WHAT IS BEING ASKED - Each record must be retyped in full. No character may differ.

RECORD EXCERPTS -
────────────────────────────────────────
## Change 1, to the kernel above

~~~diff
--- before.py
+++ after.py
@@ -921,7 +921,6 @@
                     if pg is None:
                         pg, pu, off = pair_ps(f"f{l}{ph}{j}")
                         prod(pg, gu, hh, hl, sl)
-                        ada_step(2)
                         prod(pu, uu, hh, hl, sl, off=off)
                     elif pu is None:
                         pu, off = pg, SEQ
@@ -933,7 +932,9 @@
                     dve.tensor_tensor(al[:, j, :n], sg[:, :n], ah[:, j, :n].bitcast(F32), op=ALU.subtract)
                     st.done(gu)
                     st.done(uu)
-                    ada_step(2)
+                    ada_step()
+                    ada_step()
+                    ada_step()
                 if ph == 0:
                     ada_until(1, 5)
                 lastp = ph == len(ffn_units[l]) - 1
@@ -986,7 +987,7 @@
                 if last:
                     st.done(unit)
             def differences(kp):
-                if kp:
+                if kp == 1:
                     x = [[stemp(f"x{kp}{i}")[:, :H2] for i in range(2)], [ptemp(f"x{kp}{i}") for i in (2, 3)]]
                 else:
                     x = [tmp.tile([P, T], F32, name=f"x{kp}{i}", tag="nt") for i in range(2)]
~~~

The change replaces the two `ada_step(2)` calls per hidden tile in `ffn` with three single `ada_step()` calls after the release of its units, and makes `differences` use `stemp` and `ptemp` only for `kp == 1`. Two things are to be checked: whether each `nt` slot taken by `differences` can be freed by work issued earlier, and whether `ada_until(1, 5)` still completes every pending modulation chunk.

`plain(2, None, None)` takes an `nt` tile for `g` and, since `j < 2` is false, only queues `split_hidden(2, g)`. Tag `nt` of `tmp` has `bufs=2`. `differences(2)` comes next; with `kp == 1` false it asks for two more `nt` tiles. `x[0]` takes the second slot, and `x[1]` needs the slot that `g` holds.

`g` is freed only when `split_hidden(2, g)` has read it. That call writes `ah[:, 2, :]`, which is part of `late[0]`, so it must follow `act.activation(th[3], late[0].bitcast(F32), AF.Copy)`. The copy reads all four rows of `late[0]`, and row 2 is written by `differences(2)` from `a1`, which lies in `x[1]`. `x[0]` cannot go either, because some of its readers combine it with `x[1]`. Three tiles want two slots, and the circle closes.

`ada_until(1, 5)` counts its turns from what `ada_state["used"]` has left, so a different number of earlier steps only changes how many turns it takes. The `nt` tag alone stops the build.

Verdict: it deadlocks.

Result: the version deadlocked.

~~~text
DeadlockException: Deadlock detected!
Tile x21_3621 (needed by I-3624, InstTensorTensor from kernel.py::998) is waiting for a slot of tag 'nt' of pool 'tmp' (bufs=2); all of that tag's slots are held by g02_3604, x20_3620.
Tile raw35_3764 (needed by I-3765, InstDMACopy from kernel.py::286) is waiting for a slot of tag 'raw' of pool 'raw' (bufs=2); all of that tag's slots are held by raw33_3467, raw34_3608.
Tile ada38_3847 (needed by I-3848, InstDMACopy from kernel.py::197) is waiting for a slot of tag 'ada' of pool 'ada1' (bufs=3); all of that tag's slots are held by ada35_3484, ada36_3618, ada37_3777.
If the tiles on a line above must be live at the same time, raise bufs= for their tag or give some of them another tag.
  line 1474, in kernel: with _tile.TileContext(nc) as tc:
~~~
────────────────────────────────────────
RESULT BELOW -
## Change 1, to the kernel above

~~~diff
--- before.py
+++ after.py
@@ -921,7 +921,6 @@
                     if pg is None:
                         pg, pu, off = pair_ps(f"f{l}{ph}{j}")
                         prod(pg, gu, hh, hl, sl)
-                        ada_step(2)
                         prod(pu, uu, hh, hl, sl, off=off)
                     elif pu is None:
                         pu, off = pg, SEQ
@@ -933,7 +932,9 @@
                     dve.tensor_tensor(al[:, j, :n], sg[:, :n], ah[:, j, :n].bitcast(F32), op=ALU.subtract)
                     st.done(gu)
                     st.done(uu)
-                    ada_step(2)
+                    ada_step()
+                    ada_step()
+                    ada_step()
                 if ph == 0:
                     ada_until(1, 5)
                 lastp = ph == len(ffn_units[l]) - 1
@@ -986,7 +987,7 @@
                 if last:
                     st.done(unit)
             def differences(kp):
-                if kp:
+                if kp == 1:
                     x = [[stemp(f"x{kp}{i}")[:, :H2] for i in range(2)], [ptemp(f"x{kp}{i}") for i in (2, 3)]]
                 else:
                     x = [tmp.tile([P, T], F32, name=f"x{kp}{i}", tag="nt") for i in range(2)]
~~~

The change replaces the two `ada_step(2)` calls per hidden tile in `ffn` with three single `ada_step()` calls after the release of its units, and makes `differences` use `stemp` and `ptemp` only for `kp == 1`. Two things are to be checked: whether each `nt` slot taken by `differences` can be freed by work issued earlier, and whether `ada_until(1, 5)` still completes every pending modulation chunk.

`plain(2, None, None)` takes an `nt` tile for `g` and, since `j < 2` is false, only queues `split_hidden(2, g)`. Tag `nt` of `tmp` has `bufs=2`. `differences(2)` comes next; with `kp == 1` false it asks for two more `nt` tiles. `x[0]` takes the second slot, and `x[1]` needs the slot that `g` holds.

`g` is freed only when `split_hidden(2, g)` has read it. That call writes `ah[:, 2, :]`, which is part of `late[0]`, so it must follow `act.activation(th[3], late[0].bitcast(F32), AF.Copy)`. The copy reads all four rows of `late[0]`, and row 2 is written by `differences(2)` from `a1`, which lies in `x[1]`. `x[0]` cannot go either, because some of its readers combine it with `x[1]`. Three tiles want two slots, and the circle closes.

`ada_until(1, 5)` counts its turns from what `ada_state["used"]` has left, so a different number of earlier steps only changes how many turns it takes. The `nt` tag alone stops the build.

Verdict: it deadlocks.

Result: the version deadlocked.

~~~text
DeadlockException: Deadlock detected!
Tile x21_3621 (needed by I-3624, InstTensorTensor from kernel.py::998) is waiting for a slot of tag 'nt' of pool 'tmp' (bufs=2); all of that tag's slots are held by g02_3604, x20_3620.
Tile raw35_3764 (needed by I-3765, InstDMACopy from kernel.py::286) is waiting for a slot of tag 'raw' of pool 'raw' (bufs=2); all of that tag's slots are held by raw33_3467, raw34_3608.
Tile ada38_3847 (needed by I-3848, InstDMACopy from kernel.py::197) is waiting for a slot of tag 'ada' of pool 'ada1' (bufs=3); all of that tag's slots are held by ada35_3484, ada36_3618, ada37_3777.
If the tiles on a line above must be live at the same time, raise bufs= for their tag or give some of them another tag.
  line 1474, in kernel: with _tile.TileContext(nc) as tc:
~~~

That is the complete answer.